* Input for this task *
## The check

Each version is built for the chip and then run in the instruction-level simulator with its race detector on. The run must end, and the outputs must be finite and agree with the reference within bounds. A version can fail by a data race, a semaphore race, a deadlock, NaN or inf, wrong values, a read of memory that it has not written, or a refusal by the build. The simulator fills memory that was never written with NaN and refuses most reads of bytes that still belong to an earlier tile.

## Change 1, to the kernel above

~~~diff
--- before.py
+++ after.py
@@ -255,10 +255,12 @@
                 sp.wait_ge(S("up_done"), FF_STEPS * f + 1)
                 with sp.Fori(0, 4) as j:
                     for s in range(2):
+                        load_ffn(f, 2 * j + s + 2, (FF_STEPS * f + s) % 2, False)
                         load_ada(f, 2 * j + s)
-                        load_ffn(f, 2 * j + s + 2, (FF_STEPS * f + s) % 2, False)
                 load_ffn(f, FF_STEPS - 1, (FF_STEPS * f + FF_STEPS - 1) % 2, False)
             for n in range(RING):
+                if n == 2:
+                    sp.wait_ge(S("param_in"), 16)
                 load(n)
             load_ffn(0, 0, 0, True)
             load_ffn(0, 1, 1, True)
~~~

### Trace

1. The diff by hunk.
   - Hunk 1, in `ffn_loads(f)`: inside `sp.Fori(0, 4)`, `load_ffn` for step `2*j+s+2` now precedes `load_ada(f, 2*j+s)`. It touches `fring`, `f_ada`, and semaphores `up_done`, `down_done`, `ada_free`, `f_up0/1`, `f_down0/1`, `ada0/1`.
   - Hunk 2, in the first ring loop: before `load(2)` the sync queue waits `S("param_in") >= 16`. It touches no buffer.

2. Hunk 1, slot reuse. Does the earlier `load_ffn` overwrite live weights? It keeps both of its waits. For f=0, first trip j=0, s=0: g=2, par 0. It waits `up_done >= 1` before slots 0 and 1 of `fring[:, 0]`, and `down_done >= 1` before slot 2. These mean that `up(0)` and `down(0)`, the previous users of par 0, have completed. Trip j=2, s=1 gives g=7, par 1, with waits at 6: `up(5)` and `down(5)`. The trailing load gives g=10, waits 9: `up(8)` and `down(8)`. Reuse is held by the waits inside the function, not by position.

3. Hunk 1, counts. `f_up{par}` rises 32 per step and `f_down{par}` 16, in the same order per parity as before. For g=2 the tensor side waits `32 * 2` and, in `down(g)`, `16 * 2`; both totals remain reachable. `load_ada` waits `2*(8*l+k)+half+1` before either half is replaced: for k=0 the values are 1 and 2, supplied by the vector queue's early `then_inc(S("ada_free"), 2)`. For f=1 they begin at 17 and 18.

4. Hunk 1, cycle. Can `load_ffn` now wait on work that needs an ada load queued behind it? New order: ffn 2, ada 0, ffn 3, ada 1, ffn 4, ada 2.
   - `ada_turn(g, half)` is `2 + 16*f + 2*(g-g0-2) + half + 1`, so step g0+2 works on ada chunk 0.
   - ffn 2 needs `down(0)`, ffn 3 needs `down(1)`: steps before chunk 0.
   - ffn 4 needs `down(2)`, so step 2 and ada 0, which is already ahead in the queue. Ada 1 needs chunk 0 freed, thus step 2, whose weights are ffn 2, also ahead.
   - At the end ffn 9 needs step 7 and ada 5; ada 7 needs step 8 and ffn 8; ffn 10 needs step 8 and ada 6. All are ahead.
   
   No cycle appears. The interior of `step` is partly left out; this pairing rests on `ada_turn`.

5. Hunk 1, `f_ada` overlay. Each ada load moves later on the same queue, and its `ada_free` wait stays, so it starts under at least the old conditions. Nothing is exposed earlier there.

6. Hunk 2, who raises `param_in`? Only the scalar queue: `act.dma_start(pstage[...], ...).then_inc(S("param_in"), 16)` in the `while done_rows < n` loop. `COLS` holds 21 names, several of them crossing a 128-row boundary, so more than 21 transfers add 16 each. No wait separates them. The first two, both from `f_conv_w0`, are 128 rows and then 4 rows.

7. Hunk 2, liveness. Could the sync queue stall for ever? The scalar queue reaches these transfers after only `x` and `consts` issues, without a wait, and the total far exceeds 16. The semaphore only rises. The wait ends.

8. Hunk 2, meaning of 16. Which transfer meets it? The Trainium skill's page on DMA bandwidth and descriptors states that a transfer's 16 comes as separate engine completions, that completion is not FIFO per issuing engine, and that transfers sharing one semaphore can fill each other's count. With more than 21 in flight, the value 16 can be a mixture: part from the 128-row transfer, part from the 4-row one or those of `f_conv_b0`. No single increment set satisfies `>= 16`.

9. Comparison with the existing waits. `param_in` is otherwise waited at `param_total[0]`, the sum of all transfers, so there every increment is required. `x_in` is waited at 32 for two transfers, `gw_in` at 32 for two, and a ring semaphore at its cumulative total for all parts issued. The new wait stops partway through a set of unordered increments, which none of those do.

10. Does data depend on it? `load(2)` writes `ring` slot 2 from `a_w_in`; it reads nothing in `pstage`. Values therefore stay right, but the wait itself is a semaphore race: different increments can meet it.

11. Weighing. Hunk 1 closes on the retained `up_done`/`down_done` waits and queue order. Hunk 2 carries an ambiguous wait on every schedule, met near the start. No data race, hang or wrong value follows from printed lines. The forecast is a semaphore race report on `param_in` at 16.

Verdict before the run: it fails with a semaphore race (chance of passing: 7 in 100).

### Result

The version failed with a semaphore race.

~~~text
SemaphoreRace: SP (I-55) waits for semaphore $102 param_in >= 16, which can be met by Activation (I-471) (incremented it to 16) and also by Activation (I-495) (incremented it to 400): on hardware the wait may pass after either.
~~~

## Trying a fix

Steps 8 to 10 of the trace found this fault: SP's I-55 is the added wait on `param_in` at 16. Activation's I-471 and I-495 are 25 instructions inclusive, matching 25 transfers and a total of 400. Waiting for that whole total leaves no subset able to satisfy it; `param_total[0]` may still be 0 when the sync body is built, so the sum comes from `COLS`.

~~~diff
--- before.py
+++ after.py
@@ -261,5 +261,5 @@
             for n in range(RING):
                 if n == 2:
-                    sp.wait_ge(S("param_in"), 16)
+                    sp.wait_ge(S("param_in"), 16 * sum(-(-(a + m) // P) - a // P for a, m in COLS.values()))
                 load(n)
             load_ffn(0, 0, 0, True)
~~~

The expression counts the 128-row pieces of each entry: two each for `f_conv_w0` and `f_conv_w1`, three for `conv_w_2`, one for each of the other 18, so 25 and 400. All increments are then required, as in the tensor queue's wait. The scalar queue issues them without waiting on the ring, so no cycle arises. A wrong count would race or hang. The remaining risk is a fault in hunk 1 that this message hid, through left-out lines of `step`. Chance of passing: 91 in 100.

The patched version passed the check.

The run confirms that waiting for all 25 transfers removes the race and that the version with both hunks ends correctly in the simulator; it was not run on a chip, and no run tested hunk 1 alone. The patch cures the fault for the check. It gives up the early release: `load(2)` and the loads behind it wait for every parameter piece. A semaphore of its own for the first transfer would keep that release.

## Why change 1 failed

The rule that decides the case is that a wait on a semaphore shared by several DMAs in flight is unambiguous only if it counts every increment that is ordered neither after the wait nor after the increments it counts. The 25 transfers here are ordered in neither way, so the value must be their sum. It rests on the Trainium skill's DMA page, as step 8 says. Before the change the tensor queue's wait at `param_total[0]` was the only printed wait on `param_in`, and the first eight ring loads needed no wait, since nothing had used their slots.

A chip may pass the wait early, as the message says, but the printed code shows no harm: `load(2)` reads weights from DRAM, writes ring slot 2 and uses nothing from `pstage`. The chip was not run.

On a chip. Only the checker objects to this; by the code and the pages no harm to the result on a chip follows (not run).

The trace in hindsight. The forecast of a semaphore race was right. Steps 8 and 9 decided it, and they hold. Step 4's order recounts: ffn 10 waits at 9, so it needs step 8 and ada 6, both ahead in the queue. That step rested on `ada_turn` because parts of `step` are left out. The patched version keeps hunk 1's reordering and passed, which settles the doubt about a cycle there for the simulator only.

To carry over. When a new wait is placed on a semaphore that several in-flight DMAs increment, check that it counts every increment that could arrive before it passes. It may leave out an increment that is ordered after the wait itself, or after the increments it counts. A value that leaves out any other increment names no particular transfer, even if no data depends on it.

* Exercise objective *
Everything from the first line of the material through the line containing "- Hunk 2, in" is to be printed exactly; lines after that are to be left out.

* Your response *
## The check

Each version is built for the chip and then run in the instruction-level simulator with its race detector on. The run must end, and the outputs must be finite and agree with the reference within bounds. A version can fail by a data race, a semaphore race, a deadlock, NaN or inf, wrong values, a read of memory that it has not written, or a refusal by the build. The simulator fills memory that was never written with NaN and refuses most reads of bytes that still belong to an earlier tile.

## Change 1, to the kernel above

~~~diff
--- before.py
+++ after.py
@@ -255,10 +255,12 @@
                 sp.wait_ge(S("up_done"), FF_STEPS * f + 1)
                 with sp.Fori(0, 4) as j:
                     for s in range(2):
+                        load_ffn(f, 2 * j + s + 2, (FF_STEPS * f + s) % 2, False)
                         load_ada(f, 2 * j + s)
-                        load_ffn(f, 2 * j + s + 2, (FF_STEPS * f + s) % 2, False)
                 load_ffn(f, FF_STEPS - 1, (FF_STEPS * f + FF_STEPS - 1) % 2, False)
             for n in range(RING):
+                if n == 2:
+                    sp.wait_ge(S("param_in"), 16)
                 load(n)
             load_ffn(0, 0, 0, True)
             load_ffn(0, 1, 1, True)
~~~

### Trace

1. The diff by hunk.
   - Hunk 1, in `ffn_loads(f)`: inside `sp.Fori(0, 4)`, `load_ffn` for step `2*j+s+2` now precedes `load_ada(f, 2*j+s)`. It touches `fring`, `f_ada`, and semaphores `up_done`, `down_done`, `ada_free`, `f_up0/1`, `f_down0/1`, `ada0/1`.
   - Hunk 2, in the first ring loop: before `load(2)` the sync queue waits `S("param_in") >= 16`. It touches no buffer.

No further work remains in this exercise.